▶ GIVEN INFORMATION:
□ □ □ □

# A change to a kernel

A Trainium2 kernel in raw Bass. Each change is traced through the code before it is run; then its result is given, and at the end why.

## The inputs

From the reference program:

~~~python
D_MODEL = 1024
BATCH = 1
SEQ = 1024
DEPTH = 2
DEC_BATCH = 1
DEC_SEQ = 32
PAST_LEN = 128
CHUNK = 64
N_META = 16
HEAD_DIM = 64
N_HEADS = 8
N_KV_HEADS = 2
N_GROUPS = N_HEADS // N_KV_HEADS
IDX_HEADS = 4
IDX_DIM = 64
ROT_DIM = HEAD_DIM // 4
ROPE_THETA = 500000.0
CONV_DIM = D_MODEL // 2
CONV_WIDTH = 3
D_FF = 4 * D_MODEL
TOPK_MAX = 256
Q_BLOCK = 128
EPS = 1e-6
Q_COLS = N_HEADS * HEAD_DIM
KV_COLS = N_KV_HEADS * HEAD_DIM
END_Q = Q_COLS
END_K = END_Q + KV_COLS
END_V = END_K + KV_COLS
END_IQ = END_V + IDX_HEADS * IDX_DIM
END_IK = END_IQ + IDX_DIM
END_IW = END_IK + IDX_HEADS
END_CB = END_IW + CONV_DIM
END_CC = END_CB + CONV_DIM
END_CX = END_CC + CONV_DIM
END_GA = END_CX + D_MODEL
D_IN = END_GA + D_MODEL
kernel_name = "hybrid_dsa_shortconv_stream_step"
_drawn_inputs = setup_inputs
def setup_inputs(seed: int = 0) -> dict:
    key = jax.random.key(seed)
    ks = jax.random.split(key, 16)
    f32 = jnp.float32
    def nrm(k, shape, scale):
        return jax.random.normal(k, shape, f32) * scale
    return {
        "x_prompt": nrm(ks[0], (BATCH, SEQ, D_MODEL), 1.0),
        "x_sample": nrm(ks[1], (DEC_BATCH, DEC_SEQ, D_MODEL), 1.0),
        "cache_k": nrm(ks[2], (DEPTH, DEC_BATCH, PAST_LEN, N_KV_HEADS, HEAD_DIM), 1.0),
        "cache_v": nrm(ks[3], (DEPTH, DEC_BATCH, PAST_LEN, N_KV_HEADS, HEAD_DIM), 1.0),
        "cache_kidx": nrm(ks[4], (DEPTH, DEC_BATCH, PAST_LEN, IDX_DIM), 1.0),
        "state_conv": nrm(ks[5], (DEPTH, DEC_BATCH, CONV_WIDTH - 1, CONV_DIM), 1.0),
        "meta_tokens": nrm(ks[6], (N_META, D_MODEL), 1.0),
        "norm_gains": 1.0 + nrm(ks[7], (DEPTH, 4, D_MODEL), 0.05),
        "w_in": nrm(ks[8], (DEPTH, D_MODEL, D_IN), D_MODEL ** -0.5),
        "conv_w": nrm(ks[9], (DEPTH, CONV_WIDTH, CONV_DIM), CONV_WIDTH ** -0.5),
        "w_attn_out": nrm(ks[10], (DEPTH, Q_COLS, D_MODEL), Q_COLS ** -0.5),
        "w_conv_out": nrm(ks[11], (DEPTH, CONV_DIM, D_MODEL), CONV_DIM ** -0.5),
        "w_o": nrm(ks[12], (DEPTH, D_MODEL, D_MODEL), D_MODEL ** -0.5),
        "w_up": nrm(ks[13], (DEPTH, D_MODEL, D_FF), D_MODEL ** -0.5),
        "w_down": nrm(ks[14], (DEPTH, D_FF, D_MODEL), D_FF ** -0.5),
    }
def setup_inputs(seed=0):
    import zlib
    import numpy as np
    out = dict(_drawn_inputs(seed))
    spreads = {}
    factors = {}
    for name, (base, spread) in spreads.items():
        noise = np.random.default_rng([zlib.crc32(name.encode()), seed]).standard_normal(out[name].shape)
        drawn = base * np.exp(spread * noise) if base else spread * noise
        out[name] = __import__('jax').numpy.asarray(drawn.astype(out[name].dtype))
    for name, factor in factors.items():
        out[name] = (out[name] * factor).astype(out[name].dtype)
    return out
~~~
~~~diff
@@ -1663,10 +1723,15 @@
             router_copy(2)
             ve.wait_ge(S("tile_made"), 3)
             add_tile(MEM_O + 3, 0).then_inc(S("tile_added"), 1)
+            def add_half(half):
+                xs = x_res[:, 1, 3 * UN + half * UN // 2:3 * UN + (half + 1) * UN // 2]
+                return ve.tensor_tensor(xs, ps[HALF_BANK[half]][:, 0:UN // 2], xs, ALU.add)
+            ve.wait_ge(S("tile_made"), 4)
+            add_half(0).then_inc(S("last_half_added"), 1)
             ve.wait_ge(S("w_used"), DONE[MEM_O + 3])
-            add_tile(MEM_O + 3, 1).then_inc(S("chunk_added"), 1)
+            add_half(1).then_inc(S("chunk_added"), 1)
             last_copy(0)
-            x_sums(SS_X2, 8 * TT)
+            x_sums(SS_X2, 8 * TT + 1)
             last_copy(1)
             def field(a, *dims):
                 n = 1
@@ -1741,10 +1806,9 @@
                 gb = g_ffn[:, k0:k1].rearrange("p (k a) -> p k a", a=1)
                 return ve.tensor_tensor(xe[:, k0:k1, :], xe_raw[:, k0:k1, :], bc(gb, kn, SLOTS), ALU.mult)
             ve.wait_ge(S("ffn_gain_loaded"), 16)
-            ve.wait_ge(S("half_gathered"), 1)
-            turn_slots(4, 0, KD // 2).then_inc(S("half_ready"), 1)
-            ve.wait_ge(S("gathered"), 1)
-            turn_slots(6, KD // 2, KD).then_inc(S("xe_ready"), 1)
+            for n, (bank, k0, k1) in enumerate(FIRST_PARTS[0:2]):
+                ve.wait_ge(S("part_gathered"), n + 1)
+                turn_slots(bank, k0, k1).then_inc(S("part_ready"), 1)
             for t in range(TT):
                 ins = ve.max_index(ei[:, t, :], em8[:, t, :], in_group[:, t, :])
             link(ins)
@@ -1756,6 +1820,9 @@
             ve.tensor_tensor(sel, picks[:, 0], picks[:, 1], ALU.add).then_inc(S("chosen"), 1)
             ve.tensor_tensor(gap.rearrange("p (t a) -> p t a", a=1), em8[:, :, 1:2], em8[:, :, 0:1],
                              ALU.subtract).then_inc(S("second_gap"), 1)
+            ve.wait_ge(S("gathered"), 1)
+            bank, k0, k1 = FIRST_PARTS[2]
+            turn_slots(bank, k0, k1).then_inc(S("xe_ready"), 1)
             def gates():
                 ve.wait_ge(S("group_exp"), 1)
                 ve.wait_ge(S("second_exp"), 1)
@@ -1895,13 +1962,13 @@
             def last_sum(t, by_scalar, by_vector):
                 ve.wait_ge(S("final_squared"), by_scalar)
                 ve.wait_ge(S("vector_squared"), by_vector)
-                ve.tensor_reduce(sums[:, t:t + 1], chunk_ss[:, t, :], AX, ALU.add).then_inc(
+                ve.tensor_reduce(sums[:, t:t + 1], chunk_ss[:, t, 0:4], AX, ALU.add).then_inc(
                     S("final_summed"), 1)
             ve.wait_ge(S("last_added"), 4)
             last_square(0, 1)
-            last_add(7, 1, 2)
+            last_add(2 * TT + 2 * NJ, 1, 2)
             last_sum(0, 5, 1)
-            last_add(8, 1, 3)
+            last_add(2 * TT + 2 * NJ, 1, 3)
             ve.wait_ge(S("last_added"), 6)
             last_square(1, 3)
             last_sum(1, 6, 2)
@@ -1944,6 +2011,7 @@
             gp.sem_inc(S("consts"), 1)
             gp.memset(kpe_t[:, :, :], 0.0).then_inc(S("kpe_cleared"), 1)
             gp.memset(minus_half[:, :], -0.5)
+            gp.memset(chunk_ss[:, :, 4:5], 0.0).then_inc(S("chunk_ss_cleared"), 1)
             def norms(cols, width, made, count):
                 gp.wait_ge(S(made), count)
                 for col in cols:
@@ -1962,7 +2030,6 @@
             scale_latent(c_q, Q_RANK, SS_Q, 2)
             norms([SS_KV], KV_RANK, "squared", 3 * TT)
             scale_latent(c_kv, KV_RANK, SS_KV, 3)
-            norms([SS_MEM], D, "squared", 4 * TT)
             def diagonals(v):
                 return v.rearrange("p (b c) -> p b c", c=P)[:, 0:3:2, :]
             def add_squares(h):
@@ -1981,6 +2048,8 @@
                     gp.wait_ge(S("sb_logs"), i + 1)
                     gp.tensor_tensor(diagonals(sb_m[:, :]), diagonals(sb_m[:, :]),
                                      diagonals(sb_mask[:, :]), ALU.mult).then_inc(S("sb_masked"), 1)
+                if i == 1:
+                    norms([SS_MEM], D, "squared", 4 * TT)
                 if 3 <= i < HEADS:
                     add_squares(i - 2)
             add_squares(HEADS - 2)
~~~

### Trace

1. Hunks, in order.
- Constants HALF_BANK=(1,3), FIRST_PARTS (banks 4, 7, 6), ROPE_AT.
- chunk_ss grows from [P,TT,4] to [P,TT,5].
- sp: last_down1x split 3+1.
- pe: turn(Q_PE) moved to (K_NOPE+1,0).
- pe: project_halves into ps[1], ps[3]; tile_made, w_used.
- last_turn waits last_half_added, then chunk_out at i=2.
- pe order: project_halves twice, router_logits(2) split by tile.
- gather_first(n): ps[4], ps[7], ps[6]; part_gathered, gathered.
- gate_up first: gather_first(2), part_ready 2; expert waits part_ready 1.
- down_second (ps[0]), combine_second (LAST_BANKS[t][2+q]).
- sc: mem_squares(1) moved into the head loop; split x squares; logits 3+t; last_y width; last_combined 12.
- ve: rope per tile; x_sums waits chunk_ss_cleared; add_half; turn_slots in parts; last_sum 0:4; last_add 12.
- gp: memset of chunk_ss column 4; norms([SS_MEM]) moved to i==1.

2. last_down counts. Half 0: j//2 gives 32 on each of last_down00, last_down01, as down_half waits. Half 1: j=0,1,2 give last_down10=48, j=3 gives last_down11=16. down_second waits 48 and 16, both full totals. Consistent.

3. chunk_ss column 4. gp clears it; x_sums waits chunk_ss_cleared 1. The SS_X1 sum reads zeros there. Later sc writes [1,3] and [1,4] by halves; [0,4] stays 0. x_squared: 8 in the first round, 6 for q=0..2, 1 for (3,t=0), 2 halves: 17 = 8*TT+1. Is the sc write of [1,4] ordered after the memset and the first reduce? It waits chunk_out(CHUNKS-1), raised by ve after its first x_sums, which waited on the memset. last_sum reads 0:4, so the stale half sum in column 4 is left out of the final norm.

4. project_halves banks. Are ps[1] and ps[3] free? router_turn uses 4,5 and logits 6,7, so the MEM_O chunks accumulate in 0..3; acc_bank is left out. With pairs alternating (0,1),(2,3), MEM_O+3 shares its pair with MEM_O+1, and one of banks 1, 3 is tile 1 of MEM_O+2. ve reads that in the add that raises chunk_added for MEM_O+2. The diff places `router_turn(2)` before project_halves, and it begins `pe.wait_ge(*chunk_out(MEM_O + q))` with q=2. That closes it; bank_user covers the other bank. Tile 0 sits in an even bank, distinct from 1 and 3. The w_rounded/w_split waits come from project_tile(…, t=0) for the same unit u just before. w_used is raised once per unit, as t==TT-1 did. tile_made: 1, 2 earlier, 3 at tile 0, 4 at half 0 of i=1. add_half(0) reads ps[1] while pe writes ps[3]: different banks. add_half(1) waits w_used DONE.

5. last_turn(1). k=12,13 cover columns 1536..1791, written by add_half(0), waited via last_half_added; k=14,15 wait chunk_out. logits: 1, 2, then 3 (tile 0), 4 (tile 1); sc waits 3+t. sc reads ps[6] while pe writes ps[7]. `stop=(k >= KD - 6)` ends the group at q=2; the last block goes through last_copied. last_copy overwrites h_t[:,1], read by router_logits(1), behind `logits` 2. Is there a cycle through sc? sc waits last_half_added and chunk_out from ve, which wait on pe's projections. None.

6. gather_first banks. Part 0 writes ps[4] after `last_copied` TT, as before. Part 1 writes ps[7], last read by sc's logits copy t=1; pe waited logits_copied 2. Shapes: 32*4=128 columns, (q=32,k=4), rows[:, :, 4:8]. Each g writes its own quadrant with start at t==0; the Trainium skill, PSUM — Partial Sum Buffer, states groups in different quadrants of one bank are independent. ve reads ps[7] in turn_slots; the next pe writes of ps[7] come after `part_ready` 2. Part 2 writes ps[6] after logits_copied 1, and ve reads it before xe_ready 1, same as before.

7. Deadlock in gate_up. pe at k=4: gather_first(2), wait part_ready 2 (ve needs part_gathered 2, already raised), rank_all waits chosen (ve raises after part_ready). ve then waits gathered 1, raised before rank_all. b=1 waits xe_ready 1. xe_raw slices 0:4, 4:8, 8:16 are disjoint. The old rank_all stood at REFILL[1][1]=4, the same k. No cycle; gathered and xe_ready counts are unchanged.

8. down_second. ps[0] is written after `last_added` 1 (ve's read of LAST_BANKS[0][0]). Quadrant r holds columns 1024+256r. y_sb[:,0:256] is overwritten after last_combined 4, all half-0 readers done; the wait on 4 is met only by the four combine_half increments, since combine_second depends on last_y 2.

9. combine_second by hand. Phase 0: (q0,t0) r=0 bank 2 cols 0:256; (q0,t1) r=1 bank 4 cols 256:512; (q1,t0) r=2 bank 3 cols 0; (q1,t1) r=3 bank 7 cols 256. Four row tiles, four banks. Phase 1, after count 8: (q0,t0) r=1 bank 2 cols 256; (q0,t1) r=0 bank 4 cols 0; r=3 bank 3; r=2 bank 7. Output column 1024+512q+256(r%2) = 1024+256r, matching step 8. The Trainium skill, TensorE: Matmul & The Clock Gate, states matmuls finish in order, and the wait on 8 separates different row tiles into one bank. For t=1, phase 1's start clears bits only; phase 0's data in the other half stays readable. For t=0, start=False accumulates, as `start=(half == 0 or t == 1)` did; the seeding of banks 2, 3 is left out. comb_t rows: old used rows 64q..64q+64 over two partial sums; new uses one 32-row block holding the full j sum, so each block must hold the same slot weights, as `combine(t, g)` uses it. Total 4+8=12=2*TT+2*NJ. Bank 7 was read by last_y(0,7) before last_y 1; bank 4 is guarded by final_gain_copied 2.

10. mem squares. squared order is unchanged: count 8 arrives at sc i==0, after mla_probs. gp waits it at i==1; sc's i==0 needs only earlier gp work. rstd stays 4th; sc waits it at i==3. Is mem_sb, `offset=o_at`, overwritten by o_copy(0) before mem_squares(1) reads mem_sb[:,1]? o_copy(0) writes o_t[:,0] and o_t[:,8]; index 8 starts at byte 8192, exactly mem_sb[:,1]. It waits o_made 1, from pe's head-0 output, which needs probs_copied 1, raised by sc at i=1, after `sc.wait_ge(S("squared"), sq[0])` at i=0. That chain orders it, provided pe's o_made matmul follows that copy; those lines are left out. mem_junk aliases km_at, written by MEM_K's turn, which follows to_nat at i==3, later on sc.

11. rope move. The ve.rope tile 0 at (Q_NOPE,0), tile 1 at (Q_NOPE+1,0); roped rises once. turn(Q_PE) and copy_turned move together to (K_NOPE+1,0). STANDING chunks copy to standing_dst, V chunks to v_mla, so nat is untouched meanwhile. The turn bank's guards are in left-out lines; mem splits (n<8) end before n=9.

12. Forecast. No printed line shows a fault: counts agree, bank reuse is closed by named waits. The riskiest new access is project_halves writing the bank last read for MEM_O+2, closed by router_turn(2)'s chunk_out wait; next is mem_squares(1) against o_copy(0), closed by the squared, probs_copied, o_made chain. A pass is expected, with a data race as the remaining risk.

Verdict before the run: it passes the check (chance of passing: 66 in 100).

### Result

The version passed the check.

□ □ □ □

▶ REQUIRED ACTION:
An exact copy of the lines above, from the one containing "- Constants HALF_BANK=(1,3), FIRST_PARTS" down to the one containing "3. chunk_ss column" and including both, is the whole answer; retype it and nothing else.

▶ TASK SOLUTION:
- Constants HALF_BANK=(1,3), FIRST_PARTS (banks 4, 7, 6), ROPE_AT.
- chunk_ss grows from [P,TT,4] to [P,TT,5].
- sp: last_down1x split 3+1.
- pe: turn(Q_PE) moved to (K_NOPE+1,0).
- pe: project_halves into ps[1], ps[3]; tile_made, w_used.
- last_turn waits last_half_added, then chunk_out at i=2.
- pe order: project_halves twice, router_logits(2) split by tile.
- gather_first(n): ps[4], ps[7], ps[6]; part_gathered, gathered.
- gate_up first: gather_first(2), part_ready 2; expert waits part_ready 1.
- down_second (ps[0]), combine_second (LAST_BANKS[t][2+q]).
- sc: mem_squares(1) moved into the head loop; split x squares; logits 3+t; last_y width; last_combined 12.
- ve: rope per tile; x_sums waits chunk_ss_cleared; add_half; turn_slots in parts; last_sum 0:4; last_add 12.
- gp: memset of chunk_ss column 4; norms([SS_MEM]) moved to i==1.

2. last_down counts. Half 0: j//2 gives 32 on each of last_down00, last_down01, as down_half waits. Half 1: j=0,1,2 give last_down10=48, j=3 gives last_down11=16. down_second waits 48 and 16, both full totals. Consistent.

3. chunk_ss column 4. gp clears it; x_sums waits chunk_ss_cleared 1. The SS_X1 sum reads zeros there. Later sc writes [1,3] and [1,4] by halves; [0,4] stays 0. x_squared: 8 in the first round, 6 for q=0..2, 1 for (3,t=0), 2 halves: 17 = 8*TT+1. Is the sc write of [1,4] ordered after the memset and the first reduce? It waits chunk_out(CHUNKS-1), raised by ve after its first x_sums, which waited on the memset. last_sum reads 0:4, so the stale half sum in column 4 is left out of the final norm.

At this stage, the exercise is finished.